##### MATERIAL FOR THE TASK

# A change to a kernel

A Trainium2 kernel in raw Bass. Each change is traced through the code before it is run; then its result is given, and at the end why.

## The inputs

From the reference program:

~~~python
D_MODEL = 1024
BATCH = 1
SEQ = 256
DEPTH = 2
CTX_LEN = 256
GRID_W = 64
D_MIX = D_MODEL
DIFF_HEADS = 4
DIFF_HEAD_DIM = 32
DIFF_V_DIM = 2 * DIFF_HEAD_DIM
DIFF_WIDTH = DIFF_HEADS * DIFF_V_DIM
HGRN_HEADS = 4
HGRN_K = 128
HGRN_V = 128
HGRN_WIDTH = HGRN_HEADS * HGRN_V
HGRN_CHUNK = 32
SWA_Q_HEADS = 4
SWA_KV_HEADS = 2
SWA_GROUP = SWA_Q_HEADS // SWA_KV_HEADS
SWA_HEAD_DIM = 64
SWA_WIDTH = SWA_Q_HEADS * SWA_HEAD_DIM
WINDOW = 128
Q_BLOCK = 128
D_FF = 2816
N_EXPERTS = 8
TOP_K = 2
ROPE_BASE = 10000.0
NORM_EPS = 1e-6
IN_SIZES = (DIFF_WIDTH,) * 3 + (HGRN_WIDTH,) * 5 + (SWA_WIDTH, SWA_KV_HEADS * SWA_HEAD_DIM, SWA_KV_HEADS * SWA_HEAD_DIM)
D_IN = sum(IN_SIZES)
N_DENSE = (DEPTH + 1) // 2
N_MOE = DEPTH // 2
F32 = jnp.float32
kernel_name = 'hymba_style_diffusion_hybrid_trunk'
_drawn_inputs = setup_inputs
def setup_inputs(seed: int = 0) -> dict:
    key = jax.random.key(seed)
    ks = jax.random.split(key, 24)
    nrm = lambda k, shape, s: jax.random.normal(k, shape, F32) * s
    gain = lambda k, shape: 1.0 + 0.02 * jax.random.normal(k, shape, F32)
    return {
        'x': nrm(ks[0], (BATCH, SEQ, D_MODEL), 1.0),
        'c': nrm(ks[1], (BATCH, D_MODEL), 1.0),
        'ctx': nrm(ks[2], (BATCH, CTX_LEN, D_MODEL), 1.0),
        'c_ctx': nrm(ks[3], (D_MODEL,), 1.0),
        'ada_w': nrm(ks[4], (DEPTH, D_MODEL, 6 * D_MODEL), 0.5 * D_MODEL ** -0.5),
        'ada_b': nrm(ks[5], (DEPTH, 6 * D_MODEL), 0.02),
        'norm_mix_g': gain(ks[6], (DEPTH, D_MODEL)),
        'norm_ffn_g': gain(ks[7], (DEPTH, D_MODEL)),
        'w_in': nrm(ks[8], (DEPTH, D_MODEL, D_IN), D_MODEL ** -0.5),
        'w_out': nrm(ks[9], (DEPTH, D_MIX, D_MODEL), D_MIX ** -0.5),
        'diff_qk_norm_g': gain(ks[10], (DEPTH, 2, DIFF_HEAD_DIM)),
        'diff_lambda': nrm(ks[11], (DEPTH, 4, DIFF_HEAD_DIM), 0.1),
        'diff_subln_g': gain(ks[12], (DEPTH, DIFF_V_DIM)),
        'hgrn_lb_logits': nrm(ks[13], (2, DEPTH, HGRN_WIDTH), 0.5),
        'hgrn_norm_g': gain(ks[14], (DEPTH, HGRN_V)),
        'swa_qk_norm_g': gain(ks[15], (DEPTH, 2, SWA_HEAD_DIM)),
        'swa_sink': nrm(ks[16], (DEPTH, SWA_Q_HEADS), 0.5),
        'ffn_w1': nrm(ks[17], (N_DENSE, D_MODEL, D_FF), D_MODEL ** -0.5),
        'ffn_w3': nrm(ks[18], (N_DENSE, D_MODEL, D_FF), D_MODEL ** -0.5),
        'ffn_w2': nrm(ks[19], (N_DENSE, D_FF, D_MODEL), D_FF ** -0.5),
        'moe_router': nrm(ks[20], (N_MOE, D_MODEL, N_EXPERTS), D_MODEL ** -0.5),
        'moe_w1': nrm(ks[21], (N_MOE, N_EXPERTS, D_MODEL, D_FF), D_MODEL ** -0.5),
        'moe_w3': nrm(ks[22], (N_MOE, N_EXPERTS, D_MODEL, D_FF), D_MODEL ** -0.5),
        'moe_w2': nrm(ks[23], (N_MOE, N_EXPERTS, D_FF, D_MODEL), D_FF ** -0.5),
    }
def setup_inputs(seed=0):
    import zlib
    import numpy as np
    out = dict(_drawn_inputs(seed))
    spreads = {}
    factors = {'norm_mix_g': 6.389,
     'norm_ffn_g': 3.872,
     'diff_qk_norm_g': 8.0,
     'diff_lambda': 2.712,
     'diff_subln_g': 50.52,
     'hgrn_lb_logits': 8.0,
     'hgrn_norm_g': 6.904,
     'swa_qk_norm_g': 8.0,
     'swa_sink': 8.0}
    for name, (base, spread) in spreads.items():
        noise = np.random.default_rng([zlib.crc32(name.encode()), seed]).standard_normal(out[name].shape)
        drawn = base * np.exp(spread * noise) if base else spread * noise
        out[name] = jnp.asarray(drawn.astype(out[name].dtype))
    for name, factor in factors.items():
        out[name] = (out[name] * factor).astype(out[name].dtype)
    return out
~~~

##########

EXERCISE OBJECTIVE: Show every line of the listing in which the string "BATCH" can be found.

WRITTEN ANSWER:
BATCH = 1
        'x': nrm(ks[0], (BATCH, SEQ, D_MODEL), 1.0),
        'c': nrm(ks[1], (BATCH, D_MODEL), 1.0),
        'ctx': nrm(ks[2], (BATCH, CTX_LEN, D_MODEL), 1.0),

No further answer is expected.